RECORDS FOR THIS TASK -
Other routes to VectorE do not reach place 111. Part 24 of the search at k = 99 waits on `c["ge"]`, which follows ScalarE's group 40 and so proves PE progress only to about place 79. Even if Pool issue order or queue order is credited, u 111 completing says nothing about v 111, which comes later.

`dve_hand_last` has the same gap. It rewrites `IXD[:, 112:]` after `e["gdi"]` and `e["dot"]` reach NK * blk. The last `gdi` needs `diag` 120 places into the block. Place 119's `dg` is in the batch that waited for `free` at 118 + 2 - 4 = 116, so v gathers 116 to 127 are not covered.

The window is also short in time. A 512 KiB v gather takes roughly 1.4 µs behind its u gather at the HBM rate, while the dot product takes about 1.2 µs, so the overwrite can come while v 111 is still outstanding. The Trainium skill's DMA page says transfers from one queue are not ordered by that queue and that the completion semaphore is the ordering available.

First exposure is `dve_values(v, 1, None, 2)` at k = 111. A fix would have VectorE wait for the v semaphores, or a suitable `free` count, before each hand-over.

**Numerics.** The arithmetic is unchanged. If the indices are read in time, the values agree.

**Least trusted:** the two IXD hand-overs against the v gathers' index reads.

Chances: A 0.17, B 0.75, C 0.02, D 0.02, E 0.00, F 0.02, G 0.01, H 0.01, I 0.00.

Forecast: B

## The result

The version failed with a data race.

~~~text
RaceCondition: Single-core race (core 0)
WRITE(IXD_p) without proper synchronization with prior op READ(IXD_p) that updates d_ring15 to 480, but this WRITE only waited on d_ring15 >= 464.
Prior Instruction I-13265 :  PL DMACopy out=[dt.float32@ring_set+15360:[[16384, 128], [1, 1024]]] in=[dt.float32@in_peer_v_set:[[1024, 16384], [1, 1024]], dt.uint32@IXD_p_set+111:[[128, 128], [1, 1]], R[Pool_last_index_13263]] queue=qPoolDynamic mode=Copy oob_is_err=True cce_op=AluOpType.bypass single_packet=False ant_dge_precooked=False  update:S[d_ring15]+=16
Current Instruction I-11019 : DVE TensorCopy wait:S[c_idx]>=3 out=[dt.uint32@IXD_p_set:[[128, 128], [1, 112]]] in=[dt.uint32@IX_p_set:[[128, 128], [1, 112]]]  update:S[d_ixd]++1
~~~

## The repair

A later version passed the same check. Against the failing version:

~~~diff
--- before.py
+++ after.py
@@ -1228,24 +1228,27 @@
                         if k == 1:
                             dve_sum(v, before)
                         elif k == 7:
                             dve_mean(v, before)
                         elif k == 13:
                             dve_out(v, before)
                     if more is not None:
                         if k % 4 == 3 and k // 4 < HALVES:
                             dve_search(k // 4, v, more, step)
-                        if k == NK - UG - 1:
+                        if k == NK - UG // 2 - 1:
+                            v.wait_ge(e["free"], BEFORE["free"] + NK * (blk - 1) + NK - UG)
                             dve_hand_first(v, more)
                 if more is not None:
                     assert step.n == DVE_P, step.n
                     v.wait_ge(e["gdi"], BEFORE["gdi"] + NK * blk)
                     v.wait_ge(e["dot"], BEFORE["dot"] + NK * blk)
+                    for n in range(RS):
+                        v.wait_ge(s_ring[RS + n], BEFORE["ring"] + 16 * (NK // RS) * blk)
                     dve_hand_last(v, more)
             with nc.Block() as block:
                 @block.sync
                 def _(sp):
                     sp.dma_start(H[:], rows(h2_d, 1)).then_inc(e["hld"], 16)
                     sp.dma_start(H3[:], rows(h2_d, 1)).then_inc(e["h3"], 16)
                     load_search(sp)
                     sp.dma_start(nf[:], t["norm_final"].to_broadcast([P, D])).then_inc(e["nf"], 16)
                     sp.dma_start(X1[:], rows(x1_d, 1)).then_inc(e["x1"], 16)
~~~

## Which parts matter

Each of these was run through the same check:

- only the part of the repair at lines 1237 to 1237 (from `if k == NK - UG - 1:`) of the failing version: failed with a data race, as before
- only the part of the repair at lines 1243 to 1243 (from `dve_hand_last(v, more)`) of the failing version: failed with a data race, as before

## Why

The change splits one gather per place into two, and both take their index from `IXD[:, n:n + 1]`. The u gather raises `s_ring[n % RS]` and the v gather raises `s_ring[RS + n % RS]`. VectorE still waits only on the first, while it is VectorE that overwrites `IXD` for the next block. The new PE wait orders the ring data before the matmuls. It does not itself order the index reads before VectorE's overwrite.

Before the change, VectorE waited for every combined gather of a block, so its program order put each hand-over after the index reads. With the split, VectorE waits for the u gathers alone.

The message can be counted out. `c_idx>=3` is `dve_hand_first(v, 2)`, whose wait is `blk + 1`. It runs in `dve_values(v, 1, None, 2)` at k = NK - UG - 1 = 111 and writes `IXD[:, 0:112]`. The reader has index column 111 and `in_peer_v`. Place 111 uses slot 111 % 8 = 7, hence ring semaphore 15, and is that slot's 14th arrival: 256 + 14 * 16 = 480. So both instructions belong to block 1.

WHAT IS REQUIRED - Look above for the line that contains "## The result". Starting there, transcribe every line exactly until you have copied the line that contains "WRITE(IXD_p) without proper".

THE COMPLETED TASK -
## The result

The version failed with a data race.

~~~text
RaceCondition: Single-core race (core 0)
WRITE(IXD_p) without proper synchronization with prior op READ(IXD_p) that updates d_ring15 to 480, but this WRITE only waited on d_ring15 >= 464.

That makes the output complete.